_What you should do_.
Copy out each line from the material where the word "layer" is found.

_Data under study_.
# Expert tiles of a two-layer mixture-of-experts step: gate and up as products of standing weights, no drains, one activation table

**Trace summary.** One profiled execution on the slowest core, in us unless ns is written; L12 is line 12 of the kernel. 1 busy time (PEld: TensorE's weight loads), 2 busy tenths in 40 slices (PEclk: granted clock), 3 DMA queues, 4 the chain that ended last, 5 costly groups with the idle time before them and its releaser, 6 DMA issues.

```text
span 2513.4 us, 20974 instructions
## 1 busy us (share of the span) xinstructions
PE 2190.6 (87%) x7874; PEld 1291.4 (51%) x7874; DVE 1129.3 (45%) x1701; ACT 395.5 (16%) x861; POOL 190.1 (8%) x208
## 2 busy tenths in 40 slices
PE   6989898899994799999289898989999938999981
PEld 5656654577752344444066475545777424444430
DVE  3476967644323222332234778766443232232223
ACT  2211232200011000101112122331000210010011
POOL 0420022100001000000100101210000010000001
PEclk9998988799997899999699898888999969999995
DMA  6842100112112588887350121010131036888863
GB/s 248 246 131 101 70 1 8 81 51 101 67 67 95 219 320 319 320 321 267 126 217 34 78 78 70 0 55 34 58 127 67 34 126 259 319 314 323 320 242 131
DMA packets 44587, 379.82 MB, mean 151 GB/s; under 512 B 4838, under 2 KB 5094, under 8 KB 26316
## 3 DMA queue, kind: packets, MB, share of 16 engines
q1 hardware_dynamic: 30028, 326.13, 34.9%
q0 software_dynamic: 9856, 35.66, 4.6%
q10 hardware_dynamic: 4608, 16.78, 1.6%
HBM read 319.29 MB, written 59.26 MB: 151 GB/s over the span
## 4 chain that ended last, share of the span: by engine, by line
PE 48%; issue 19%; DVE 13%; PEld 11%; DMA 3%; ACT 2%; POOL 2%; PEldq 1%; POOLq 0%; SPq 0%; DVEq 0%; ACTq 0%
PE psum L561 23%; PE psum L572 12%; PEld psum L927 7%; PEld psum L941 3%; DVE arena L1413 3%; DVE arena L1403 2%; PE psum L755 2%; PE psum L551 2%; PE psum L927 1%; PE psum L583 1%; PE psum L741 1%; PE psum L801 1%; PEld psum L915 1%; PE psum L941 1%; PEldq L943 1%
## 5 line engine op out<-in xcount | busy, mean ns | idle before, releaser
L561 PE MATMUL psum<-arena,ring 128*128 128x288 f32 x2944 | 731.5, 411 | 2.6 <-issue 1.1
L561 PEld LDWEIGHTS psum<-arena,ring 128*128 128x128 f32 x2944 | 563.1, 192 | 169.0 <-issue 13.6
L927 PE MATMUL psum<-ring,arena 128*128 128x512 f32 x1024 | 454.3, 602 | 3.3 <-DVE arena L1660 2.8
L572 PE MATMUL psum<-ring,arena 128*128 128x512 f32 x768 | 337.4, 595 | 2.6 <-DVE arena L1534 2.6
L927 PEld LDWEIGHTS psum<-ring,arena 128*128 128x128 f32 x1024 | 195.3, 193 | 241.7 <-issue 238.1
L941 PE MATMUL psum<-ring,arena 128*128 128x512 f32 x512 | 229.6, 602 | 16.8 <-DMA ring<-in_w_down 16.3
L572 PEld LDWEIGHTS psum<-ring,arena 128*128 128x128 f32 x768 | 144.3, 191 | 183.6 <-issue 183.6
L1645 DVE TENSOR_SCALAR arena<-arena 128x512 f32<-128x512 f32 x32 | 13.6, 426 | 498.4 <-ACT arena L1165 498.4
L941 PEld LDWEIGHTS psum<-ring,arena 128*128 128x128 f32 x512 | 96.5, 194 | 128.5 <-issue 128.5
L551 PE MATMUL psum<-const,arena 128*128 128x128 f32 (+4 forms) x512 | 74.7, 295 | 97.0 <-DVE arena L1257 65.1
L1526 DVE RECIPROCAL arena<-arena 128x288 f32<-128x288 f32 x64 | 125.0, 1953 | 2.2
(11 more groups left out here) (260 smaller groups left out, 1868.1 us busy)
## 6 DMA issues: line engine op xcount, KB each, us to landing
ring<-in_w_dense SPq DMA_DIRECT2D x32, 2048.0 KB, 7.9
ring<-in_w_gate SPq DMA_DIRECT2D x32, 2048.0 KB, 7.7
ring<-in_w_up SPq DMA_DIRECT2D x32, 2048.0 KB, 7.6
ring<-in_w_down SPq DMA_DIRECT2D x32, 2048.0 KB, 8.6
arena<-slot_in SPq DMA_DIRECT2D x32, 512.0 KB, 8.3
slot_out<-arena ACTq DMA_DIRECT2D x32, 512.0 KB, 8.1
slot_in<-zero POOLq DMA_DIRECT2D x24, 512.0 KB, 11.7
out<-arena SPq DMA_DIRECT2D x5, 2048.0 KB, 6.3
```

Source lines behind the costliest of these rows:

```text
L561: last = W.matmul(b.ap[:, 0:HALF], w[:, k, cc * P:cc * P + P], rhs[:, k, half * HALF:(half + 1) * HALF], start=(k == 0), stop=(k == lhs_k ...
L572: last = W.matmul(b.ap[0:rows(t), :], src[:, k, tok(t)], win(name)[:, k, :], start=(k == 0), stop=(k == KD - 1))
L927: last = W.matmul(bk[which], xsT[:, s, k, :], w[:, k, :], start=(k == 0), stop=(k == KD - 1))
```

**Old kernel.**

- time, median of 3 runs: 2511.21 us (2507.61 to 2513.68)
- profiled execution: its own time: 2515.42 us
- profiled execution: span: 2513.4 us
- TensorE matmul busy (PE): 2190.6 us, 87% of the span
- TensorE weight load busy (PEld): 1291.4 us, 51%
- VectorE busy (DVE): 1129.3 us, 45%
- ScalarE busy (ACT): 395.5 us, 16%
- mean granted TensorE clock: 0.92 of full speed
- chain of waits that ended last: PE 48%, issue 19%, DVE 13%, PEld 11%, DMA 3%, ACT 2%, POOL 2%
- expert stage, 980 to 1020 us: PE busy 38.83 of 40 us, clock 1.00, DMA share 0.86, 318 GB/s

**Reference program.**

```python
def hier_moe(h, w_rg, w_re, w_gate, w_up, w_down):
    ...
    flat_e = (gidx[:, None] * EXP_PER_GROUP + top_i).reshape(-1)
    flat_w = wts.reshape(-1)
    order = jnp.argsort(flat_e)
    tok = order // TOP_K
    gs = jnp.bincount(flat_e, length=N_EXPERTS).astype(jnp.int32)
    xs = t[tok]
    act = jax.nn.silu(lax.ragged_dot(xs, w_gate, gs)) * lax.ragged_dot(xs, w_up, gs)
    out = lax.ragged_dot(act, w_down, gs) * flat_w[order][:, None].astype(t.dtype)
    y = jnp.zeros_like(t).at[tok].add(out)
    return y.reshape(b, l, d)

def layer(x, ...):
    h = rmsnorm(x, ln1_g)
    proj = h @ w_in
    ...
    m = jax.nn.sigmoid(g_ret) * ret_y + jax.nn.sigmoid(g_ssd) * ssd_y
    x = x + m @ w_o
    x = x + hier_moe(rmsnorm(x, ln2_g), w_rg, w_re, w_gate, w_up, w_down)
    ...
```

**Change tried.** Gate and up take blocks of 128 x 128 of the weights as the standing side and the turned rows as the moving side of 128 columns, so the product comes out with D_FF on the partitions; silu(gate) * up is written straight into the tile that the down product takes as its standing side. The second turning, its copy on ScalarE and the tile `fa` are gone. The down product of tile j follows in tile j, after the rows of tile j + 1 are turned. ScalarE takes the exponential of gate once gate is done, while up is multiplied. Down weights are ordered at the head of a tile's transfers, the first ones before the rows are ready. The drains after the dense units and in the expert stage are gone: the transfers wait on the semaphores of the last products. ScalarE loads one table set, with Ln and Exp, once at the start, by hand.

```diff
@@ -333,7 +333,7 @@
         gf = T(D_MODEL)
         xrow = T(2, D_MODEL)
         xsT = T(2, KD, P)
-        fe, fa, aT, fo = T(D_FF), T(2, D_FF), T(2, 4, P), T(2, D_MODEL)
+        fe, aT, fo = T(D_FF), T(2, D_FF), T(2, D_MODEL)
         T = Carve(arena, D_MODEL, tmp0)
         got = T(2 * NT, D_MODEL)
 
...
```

--

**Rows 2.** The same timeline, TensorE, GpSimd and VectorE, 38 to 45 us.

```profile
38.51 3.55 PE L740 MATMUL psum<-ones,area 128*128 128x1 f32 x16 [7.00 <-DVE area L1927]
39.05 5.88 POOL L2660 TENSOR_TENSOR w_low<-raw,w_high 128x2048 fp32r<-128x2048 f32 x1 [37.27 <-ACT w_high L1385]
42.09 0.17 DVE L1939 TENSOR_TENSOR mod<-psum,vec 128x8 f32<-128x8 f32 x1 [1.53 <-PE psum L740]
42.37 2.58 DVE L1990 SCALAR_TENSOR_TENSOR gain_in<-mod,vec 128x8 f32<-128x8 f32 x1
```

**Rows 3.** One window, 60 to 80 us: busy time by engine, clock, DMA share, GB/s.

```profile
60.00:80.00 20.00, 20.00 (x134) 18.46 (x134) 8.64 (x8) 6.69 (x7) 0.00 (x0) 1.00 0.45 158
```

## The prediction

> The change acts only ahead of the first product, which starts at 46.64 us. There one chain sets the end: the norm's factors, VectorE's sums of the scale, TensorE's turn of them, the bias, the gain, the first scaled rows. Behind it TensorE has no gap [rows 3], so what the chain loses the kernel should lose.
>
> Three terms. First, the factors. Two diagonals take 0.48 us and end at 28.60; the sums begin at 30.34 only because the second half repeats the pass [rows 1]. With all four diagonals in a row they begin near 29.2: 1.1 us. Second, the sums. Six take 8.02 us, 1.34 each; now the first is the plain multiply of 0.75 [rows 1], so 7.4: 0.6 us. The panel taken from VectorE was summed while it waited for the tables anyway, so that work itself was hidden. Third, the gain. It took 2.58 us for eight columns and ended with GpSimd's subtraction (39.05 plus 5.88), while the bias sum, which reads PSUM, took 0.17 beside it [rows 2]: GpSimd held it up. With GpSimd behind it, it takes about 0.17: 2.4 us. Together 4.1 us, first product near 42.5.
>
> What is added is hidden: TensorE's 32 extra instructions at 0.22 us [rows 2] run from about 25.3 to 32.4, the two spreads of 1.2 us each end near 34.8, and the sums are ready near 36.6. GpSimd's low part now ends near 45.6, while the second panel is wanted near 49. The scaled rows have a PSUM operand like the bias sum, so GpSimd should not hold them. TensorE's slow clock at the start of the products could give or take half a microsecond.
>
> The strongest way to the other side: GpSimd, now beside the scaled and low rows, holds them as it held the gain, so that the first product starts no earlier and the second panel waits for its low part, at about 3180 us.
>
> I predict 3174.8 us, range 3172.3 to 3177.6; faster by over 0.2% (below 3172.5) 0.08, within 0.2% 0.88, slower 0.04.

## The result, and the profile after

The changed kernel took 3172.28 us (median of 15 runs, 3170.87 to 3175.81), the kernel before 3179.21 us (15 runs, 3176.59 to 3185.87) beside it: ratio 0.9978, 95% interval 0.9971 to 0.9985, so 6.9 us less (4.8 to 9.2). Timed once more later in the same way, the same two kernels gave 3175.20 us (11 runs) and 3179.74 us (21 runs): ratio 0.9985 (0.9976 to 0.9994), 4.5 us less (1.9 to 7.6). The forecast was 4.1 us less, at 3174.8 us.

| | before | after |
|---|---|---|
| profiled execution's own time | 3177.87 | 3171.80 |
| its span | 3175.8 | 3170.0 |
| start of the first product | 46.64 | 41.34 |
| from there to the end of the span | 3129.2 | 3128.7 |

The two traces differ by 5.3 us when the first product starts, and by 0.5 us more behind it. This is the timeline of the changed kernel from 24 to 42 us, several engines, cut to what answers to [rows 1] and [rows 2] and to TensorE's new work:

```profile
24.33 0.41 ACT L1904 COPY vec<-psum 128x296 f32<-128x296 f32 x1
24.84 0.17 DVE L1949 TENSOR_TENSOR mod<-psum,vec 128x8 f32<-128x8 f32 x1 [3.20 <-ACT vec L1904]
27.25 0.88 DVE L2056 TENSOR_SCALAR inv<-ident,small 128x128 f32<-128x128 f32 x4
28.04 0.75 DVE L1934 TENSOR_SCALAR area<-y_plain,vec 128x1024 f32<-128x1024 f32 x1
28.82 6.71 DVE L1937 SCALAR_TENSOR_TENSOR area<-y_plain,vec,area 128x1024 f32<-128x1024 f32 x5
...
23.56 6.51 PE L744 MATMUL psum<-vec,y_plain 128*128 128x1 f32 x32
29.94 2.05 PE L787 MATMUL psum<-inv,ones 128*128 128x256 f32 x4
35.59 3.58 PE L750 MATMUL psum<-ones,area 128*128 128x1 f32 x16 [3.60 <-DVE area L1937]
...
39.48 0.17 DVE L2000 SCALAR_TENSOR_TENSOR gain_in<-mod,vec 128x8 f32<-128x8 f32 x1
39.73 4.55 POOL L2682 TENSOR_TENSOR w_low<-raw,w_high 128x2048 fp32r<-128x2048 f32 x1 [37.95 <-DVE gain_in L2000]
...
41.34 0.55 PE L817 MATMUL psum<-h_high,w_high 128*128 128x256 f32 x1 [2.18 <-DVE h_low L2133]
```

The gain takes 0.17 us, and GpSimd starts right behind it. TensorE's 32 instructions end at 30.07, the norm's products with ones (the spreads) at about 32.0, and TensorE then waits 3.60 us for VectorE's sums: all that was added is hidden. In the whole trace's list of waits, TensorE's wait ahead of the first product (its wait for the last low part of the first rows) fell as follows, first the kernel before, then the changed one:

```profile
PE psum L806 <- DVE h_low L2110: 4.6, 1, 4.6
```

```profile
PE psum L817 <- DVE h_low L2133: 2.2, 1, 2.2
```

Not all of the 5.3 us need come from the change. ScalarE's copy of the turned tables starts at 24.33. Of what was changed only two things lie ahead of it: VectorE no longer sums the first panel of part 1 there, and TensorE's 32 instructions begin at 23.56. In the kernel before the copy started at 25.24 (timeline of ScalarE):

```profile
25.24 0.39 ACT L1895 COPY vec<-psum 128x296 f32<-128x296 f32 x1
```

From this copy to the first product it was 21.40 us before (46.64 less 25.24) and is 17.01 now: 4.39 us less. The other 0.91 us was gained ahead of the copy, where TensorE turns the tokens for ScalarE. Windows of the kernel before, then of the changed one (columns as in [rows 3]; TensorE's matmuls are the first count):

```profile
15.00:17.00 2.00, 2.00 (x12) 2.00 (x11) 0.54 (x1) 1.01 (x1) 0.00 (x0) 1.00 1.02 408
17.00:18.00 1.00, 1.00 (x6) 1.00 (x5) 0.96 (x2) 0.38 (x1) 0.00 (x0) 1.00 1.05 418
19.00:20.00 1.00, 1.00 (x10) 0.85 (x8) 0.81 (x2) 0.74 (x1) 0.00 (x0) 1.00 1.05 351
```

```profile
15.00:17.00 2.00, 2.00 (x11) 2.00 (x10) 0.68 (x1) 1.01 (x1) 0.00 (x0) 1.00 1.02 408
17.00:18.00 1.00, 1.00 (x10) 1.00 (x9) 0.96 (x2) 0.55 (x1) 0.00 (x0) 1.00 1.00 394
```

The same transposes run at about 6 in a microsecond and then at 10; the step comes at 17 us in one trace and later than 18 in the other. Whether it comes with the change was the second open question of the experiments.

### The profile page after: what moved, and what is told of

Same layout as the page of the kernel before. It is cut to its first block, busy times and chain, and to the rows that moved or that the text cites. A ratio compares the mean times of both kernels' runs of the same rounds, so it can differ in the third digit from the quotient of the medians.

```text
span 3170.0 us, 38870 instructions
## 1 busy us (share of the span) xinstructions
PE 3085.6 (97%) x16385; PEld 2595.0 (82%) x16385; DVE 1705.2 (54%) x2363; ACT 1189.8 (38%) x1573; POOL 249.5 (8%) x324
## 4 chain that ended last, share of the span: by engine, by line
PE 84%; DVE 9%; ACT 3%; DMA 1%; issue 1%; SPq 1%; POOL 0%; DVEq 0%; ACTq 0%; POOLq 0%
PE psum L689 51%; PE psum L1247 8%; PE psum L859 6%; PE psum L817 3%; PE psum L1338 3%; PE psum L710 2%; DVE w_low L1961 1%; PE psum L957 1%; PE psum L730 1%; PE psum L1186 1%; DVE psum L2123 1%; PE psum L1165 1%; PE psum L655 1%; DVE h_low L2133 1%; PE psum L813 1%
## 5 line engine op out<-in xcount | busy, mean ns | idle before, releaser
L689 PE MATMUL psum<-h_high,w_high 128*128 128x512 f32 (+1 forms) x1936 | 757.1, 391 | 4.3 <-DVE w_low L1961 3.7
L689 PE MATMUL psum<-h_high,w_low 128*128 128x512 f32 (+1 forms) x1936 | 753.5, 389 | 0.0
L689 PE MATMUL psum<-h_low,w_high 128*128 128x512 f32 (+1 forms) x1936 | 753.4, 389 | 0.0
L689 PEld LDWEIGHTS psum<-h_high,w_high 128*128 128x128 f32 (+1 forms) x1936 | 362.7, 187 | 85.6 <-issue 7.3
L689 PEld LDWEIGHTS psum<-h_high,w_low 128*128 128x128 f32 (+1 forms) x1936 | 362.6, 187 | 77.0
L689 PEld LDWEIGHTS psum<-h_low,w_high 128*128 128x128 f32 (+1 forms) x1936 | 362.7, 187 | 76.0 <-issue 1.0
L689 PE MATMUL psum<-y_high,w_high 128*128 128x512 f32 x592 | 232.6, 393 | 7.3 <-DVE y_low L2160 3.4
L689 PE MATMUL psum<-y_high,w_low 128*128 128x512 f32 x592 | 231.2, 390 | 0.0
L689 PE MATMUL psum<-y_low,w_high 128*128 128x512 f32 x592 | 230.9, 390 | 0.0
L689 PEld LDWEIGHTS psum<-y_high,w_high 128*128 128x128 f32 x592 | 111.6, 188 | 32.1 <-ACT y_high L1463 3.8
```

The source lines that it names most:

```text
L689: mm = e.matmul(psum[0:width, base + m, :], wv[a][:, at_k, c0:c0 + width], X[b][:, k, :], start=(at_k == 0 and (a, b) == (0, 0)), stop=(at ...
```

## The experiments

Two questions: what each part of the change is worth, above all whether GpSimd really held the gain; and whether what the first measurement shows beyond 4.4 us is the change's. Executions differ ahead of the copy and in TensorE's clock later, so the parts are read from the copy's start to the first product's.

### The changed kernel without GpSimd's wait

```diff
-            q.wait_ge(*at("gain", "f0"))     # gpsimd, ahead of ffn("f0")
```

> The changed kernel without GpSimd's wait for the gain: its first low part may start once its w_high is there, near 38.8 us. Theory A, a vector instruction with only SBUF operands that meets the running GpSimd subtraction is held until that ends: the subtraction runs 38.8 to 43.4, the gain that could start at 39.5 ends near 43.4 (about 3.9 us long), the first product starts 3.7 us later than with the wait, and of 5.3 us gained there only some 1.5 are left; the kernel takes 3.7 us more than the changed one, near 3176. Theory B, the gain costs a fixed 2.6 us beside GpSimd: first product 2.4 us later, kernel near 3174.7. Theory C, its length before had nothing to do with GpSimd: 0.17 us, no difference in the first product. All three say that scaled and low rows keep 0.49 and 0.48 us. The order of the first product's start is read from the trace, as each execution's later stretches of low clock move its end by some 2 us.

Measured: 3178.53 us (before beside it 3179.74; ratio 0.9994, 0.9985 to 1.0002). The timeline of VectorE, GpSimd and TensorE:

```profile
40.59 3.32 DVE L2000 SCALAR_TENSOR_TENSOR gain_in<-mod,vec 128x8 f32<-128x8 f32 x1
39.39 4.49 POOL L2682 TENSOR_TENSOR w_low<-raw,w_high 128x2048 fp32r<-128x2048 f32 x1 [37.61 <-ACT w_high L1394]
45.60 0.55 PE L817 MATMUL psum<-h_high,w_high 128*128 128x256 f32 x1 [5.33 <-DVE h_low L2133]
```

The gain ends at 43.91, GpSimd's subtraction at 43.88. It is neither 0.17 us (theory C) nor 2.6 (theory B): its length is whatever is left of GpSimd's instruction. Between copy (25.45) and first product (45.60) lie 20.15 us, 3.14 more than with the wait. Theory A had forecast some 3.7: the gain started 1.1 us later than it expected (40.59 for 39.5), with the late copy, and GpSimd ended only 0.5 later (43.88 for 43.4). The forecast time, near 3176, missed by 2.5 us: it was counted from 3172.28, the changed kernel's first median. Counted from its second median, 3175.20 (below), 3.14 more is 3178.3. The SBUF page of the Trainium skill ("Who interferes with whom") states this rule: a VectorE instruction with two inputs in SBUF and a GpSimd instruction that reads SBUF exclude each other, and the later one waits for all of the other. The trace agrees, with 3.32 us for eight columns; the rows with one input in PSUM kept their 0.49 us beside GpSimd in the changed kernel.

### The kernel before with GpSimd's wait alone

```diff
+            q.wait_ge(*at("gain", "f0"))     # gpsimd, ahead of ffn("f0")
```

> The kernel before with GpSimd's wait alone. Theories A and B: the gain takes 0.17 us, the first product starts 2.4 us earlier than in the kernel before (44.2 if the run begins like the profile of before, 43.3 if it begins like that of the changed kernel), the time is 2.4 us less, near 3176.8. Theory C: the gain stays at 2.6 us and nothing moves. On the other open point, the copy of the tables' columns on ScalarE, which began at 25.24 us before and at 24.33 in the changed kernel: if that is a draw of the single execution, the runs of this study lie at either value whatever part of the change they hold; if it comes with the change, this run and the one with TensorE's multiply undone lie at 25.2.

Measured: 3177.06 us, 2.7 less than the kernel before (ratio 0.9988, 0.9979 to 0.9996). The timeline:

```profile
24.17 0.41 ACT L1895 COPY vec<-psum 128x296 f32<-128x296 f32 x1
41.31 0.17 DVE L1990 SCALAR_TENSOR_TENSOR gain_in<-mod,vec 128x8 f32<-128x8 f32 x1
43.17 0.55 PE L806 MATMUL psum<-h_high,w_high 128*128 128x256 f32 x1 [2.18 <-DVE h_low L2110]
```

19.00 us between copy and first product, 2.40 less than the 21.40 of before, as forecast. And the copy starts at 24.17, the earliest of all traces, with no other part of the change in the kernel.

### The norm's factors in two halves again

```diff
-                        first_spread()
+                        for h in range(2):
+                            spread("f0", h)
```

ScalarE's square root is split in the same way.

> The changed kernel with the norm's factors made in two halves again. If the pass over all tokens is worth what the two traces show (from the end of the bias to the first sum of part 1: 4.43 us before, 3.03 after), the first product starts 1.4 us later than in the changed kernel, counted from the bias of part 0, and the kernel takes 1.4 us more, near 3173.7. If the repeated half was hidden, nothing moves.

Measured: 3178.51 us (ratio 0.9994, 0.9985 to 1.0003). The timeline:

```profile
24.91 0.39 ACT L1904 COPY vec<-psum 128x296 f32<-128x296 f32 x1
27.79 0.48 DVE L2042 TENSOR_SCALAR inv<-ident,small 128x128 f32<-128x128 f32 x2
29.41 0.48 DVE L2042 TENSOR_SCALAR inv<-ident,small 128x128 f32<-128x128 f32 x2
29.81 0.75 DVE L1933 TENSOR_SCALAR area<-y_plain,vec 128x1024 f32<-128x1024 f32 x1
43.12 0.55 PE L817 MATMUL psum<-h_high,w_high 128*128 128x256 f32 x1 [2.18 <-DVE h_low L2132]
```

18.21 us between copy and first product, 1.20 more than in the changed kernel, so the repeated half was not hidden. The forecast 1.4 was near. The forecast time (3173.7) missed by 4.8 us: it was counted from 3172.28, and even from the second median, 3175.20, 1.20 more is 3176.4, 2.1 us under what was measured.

_Written response_.
# Expert tiles of a two-layer mixture-of-experts step: gate and up as products of standing weights, no drains, one activation table
def layer(x, ...):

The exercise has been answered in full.